-- Data to examine follows --
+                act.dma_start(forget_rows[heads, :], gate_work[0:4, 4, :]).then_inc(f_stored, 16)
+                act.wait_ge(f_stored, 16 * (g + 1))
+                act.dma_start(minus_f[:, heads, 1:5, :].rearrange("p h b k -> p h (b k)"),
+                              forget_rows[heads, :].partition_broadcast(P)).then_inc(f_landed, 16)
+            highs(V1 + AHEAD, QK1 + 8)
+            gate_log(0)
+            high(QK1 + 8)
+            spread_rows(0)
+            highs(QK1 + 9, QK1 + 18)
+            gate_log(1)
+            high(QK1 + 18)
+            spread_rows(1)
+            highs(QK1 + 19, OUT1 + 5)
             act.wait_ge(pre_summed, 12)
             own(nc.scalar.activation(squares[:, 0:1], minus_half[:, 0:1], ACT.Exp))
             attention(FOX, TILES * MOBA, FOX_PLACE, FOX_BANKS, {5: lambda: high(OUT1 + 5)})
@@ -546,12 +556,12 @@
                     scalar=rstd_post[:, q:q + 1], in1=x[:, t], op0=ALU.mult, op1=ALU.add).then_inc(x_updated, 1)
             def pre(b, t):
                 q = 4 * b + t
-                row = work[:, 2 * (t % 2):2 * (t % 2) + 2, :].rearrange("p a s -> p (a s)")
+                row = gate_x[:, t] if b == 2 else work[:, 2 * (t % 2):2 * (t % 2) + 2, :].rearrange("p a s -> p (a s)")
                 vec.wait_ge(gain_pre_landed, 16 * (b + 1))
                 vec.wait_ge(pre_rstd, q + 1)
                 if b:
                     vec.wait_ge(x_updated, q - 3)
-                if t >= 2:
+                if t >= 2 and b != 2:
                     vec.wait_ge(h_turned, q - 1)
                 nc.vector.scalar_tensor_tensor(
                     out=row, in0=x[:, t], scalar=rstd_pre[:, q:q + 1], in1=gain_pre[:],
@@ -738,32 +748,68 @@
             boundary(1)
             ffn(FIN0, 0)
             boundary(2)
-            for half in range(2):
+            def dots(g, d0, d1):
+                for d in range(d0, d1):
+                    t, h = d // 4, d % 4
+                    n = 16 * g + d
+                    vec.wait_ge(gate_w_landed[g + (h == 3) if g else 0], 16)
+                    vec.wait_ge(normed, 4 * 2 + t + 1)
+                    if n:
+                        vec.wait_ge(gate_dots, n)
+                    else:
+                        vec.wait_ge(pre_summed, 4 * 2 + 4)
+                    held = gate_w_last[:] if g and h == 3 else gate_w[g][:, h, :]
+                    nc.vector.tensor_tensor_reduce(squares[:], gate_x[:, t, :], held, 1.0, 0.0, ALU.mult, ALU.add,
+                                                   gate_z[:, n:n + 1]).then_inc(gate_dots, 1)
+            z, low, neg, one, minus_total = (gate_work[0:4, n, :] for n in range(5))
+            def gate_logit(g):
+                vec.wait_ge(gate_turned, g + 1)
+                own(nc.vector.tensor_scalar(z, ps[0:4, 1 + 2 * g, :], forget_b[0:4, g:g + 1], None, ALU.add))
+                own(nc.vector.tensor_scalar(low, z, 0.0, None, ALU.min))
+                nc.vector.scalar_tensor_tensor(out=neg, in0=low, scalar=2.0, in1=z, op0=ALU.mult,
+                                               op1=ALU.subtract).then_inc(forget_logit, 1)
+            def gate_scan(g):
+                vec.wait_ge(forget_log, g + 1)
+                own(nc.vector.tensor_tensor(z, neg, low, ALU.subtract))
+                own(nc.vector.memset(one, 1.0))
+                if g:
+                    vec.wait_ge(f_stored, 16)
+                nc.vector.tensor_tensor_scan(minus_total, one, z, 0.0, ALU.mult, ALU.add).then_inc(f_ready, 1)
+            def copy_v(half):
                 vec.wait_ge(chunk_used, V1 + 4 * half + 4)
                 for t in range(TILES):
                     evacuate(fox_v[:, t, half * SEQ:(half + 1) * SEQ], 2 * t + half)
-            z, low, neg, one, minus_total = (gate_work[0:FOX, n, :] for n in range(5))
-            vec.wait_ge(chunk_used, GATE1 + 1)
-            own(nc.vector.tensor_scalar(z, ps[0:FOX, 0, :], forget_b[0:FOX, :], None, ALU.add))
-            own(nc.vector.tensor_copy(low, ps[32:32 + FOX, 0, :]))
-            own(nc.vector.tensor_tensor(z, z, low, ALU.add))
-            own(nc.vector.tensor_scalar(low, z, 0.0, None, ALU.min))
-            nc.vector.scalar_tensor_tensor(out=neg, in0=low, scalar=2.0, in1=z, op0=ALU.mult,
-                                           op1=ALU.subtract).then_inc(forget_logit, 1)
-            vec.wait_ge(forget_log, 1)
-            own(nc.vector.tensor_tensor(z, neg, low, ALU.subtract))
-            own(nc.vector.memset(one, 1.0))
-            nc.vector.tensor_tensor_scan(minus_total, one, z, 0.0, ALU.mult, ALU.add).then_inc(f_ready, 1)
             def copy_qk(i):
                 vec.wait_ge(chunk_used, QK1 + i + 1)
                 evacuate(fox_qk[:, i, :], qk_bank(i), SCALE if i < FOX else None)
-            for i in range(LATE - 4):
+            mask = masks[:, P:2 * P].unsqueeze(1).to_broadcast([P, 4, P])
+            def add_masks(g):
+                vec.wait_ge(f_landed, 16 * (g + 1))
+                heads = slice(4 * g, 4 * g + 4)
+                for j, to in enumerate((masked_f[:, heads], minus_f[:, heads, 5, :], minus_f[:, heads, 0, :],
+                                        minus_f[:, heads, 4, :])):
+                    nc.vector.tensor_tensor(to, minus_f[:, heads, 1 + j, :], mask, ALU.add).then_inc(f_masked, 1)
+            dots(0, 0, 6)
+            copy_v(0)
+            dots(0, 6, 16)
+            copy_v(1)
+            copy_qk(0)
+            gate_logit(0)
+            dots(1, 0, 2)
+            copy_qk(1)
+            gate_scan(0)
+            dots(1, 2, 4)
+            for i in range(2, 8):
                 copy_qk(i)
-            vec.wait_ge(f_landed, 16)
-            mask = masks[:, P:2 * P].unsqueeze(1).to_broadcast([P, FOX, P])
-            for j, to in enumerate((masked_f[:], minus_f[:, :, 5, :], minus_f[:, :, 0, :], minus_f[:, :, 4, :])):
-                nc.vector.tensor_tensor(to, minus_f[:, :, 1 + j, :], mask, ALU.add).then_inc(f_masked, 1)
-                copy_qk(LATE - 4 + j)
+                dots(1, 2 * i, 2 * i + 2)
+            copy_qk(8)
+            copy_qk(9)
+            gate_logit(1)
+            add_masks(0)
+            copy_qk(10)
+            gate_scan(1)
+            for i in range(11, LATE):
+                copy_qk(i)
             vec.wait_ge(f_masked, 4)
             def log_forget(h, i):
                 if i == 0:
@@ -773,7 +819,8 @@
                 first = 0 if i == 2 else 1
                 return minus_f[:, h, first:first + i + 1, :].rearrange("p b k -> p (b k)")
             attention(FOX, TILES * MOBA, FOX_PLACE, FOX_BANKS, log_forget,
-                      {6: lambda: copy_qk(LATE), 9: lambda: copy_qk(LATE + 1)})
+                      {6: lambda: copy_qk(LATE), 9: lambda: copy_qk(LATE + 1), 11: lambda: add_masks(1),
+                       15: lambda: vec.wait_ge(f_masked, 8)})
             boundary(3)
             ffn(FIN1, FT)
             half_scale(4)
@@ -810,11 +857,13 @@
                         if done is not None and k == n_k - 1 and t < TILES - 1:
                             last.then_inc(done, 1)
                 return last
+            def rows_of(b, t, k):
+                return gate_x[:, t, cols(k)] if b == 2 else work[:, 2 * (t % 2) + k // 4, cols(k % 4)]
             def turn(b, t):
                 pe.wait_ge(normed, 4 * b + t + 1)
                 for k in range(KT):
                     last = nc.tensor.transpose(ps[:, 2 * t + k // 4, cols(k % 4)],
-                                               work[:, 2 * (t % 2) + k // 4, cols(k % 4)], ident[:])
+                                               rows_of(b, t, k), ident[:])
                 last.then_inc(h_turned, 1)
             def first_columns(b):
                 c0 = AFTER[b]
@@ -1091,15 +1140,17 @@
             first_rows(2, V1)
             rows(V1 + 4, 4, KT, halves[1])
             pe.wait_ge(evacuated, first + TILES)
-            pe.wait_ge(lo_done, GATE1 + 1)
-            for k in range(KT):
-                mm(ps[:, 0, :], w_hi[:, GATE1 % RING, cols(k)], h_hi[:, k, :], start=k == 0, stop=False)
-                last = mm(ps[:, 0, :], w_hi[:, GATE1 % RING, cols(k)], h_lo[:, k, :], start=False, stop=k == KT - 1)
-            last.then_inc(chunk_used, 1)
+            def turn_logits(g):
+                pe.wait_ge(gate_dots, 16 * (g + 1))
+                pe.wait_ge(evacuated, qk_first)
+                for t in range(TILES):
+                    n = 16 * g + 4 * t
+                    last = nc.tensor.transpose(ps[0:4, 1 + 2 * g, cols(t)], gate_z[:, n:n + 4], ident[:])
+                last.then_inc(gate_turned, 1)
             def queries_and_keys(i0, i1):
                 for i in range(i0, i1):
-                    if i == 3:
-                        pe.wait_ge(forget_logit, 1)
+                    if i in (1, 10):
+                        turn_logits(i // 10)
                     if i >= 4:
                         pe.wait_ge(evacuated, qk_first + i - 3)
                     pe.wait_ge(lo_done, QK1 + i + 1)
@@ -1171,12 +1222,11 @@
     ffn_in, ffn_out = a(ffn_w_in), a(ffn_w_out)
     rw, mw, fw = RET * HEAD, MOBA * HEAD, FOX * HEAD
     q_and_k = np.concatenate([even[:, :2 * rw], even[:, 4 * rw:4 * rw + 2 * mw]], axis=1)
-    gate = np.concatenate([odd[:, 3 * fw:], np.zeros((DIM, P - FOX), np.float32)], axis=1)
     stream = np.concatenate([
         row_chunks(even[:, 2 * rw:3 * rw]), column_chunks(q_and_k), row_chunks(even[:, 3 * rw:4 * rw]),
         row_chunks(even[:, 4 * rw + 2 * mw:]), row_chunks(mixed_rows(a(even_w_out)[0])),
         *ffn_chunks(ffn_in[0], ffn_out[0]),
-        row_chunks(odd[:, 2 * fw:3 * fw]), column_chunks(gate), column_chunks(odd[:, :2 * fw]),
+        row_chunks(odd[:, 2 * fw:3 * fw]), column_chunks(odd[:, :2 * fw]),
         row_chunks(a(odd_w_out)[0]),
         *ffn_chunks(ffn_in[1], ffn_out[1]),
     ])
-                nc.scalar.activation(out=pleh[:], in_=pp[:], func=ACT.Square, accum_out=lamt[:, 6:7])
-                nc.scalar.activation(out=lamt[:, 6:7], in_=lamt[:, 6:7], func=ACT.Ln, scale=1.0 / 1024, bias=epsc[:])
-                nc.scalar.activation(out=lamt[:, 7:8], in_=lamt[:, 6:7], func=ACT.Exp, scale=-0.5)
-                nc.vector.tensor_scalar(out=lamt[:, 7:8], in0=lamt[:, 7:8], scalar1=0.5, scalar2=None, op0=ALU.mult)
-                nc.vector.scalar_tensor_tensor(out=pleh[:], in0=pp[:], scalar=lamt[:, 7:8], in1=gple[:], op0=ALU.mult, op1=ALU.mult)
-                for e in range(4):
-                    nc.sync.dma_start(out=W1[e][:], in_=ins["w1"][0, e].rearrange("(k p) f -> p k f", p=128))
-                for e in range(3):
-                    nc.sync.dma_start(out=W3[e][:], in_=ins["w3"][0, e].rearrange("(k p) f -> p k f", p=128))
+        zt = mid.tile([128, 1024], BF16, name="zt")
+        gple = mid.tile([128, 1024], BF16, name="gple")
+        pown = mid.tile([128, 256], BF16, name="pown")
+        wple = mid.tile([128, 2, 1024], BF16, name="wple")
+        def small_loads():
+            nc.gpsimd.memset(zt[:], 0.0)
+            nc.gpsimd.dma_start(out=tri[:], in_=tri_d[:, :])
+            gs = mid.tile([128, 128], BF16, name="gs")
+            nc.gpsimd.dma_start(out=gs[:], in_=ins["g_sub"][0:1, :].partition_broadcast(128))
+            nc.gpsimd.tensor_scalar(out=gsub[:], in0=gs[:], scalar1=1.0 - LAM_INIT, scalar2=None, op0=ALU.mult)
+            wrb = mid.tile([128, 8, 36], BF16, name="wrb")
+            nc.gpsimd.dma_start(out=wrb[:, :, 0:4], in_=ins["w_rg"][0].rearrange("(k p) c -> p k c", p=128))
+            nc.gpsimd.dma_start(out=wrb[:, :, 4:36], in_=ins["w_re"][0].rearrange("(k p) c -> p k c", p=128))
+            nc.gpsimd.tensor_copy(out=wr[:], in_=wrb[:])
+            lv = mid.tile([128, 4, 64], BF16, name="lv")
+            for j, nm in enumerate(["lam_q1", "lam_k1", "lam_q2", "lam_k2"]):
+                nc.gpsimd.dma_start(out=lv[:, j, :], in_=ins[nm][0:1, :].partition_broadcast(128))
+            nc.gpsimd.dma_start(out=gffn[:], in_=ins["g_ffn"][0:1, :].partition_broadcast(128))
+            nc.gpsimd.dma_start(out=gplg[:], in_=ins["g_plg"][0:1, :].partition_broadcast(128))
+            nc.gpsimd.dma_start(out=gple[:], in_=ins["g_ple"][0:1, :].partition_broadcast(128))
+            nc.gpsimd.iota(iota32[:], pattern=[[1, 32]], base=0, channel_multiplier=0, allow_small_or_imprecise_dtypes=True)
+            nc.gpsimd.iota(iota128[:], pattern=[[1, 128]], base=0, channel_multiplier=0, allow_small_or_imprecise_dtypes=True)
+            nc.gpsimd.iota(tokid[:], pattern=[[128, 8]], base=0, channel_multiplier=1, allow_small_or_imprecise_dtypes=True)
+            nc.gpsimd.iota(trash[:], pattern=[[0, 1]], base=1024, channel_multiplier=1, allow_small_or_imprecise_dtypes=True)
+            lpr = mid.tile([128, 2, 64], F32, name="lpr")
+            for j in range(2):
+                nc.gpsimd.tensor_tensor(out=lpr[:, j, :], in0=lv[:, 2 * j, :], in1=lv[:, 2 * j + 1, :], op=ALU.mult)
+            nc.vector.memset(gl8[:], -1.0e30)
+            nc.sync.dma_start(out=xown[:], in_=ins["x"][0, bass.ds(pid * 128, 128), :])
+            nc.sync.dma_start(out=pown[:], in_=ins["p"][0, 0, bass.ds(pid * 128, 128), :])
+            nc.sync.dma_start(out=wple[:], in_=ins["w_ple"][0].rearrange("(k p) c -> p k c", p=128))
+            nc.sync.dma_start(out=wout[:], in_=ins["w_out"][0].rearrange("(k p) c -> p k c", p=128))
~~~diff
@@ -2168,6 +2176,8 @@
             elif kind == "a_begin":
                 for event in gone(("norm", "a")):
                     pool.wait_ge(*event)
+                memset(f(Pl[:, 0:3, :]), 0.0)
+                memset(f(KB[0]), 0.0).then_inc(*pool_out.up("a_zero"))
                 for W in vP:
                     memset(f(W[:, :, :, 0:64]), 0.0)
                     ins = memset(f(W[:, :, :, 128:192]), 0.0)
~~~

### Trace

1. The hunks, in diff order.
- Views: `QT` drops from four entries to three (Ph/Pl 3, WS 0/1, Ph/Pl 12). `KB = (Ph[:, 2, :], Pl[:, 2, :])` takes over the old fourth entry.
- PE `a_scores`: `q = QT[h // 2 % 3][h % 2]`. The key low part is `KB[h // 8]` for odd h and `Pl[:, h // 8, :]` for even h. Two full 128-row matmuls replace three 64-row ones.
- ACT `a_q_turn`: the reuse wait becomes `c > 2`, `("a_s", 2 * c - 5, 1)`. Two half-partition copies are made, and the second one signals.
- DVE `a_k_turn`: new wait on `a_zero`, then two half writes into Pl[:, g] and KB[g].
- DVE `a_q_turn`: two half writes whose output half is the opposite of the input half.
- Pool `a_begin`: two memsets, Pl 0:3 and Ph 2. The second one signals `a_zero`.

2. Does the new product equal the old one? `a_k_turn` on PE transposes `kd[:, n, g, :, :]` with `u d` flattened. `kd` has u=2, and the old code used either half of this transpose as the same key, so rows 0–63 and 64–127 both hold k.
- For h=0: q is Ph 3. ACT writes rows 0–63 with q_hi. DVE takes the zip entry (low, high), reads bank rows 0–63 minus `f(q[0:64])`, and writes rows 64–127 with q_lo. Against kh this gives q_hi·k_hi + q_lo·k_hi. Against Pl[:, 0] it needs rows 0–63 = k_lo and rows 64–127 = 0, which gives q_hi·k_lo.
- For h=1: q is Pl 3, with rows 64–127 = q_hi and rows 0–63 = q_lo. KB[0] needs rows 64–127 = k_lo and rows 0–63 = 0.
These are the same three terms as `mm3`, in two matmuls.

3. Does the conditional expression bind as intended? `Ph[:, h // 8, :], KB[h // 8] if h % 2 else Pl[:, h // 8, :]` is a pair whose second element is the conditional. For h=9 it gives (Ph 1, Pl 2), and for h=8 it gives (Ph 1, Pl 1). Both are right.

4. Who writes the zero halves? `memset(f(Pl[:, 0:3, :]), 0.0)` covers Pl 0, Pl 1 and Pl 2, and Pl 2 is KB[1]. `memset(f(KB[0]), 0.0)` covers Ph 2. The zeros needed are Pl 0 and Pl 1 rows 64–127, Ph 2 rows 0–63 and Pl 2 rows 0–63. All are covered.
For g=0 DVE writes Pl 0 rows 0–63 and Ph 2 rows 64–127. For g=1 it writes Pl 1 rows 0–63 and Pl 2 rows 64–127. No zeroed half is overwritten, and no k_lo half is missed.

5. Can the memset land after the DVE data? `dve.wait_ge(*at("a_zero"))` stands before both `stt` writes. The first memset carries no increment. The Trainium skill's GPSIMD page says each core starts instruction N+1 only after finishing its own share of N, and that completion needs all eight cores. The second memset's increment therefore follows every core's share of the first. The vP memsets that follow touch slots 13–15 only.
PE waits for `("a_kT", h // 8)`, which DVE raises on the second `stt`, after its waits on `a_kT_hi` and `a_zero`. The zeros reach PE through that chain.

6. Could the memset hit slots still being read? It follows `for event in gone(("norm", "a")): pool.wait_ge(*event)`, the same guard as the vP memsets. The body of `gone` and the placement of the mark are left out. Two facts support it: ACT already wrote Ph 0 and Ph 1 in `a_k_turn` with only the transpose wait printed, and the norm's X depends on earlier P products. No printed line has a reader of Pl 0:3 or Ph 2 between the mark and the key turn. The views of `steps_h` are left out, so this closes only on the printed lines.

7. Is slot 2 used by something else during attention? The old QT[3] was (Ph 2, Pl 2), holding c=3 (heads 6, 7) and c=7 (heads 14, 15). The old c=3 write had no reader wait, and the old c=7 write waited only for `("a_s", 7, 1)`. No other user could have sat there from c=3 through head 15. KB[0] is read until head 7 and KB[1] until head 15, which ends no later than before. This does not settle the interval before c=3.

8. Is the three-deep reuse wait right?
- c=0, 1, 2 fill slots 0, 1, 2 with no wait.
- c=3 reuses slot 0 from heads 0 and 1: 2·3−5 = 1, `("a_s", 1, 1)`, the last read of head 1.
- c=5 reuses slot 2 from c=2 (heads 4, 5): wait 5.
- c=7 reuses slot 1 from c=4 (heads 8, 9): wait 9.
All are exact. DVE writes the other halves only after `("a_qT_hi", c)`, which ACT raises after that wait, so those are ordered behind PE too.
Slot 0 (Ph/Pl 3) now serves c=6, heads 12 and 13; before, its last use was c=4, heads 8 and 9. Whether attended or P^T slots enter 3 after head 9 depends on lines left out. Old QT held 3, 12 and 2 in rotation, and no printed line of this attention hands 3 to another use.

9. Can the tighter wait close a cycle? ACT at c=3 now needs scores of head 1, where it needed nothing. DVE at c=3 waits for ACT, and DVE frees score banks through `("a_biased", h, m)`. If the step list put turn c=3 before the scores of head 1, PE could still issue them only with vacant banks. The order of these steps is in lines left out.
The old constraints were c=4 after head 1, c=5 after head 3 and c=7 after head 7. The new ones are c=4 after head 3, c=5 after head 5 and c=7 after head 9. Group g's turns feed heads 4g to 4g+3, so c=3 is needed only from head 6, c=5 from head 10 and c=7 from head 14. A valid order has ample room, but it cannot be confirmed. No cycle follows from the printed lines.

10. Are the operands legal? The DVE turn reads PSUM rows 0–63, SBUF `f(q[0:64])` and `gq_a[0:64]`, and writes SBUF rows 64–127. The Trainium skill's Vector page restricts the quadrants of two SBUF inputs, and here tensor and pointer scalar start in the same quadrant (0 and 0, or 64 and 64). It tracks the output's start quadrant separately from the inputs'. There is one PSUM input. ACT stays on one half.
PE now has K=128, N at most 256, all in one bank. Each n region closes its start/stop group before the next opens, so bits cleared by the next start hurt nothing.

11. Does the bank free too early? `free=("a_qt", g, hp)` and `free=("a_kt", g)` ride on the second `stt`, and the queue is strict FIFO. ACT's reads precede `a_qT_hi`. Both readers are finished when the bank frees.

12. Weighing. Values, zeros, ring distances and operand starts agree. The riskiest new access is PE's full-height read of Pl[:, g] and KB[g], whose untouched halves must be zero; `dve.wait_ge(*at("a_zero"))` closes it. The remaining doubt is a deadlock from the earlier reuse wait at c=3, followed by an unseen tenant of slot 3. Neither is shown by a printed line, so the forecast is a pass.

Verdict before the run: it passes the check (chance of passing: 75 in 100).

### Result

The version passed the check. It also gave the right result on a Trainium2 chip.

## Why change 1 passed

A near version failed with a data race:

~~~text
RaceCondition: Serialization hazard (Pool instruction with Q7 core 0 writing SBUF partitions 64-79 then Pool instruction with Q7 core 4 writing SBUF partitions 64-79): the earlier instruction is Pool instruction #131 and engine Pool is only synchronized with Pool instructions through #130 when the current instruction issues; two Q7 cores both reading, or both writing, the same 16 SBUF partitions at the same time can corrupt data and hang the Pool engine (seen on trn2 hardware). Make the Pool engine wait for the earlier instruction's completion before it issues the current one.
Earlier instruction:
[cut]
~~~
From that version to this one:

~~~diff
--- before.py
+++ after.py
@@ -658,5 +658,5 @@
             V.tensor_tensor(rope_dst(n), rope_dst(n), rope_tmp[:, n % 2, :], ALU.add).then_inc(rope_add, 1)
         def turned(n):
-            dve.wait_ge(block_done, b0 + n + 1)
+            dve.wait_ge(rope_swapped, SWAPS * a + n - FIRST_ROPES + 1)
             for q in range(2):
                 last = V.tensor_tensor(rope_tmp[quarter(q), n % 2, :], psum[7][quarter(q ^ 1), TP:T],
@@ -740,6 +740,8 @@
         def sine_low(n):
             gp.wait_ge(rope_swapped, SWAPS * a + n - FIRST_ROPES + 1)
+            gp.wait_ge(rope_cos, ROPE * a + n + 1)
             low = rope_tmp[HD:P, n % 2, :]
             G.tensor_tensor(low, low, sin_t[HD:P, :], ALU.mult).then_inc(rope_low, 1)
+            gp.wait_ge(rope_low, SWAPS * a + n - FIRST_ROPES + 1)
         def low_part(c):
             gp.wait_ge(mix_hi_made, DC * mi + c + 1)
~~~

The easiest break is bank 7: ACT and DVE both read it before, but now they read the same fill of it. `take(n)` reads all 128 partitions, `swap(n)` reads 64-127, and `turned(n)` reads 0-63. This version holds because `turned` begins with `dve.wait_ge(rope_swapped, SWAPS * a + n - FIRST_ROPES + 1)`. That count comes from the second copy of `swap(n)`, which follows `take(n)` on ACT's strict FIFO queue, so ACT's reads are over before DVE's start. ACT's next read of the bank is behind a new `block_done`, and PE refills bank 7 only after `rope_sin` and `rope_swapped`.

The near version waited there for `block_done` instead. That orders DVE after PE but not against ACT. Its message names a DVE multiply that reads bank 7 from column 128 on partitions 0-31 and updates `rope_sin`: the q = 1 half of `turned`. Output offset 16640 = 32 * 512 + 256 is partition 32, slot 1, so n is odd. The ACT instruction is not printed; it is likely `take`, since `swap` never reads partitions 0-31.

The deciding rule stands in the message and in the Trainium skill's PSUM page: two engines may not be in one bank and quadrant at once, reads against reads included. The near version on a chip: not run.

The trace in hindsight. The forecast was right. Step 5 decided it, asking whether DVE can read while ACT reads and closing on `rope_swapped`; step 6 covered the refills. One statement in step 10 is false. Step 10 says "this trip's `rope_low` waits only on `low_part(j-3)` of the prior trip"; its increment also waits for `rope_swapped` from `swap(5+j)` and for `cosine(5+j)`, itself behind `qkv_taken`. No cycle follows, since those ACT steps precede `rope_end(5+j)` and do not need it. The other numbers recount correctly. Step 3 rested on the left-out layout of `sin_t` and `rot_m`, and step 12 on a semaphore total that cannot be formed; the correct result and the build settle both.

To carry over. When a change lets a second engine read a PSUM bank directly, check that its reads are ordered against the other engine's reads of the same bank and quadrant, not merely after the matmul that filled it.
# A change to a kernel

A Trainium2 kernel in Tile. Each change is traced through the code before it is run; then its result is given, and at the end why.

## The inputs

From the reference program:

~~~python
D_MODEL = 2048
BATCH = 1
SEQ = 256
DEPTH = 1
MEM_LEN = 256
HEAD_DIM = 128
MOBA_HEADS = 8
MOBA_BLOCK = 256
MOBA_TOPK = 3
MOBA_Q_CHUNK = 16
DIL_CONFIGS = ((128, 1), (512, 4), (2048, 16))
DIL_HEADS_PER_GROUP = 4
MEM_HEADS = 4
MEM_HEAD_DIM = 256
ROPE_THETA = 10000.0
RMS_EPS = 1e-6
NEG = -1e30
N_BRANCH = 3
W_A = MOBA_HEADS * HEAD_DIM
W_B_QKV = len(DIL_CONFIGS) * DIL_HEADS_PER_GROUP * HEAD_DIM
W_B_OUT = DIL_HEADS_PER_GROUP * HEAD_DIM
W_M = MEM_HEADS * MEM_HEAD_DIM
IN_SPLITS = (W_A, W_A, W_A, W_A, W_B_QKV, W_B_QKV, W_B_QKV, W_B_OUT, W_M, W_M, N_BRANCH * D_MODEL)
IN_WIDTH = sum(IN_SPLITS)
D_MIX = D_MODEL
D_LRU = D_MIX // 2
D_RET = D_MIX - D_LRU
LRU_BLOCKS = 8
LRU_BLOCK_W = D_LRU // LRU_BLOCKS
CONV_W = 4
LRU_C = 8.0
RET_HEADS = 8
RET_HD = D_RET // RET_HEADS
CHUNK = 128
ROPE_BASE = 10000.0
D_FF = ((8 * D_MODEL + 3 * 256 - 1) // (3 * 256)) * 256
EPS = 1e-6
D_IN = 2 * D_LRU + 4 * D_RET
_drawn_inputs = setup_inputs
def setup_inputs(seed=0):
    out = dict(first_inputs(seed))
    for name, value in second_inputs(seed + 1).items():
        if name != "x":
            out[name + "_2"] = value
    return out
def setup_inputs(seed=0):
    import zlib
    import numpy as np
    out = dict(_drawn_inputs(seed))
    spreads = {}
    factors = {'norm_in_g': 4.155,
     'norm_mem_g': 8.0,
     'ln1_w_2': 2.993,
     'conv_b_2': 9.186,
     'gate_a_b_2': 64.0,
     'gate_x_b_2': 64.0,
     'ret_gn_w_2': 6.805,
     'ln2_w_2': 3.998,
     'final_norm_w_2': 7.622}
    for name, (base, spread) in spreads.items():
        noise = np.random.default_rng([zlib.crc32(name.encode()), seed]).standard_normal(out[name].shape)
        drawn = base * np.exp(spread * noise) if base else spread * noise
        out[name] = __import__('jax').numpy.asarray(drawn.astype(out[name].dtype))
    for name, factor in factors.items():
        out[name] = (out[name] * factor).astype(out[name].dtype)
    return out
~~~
-- Data to examine concluded --
**Exercise directions:**
The answer should be a single number: how many lines in the entries contain "reuses".

**Solution:**
3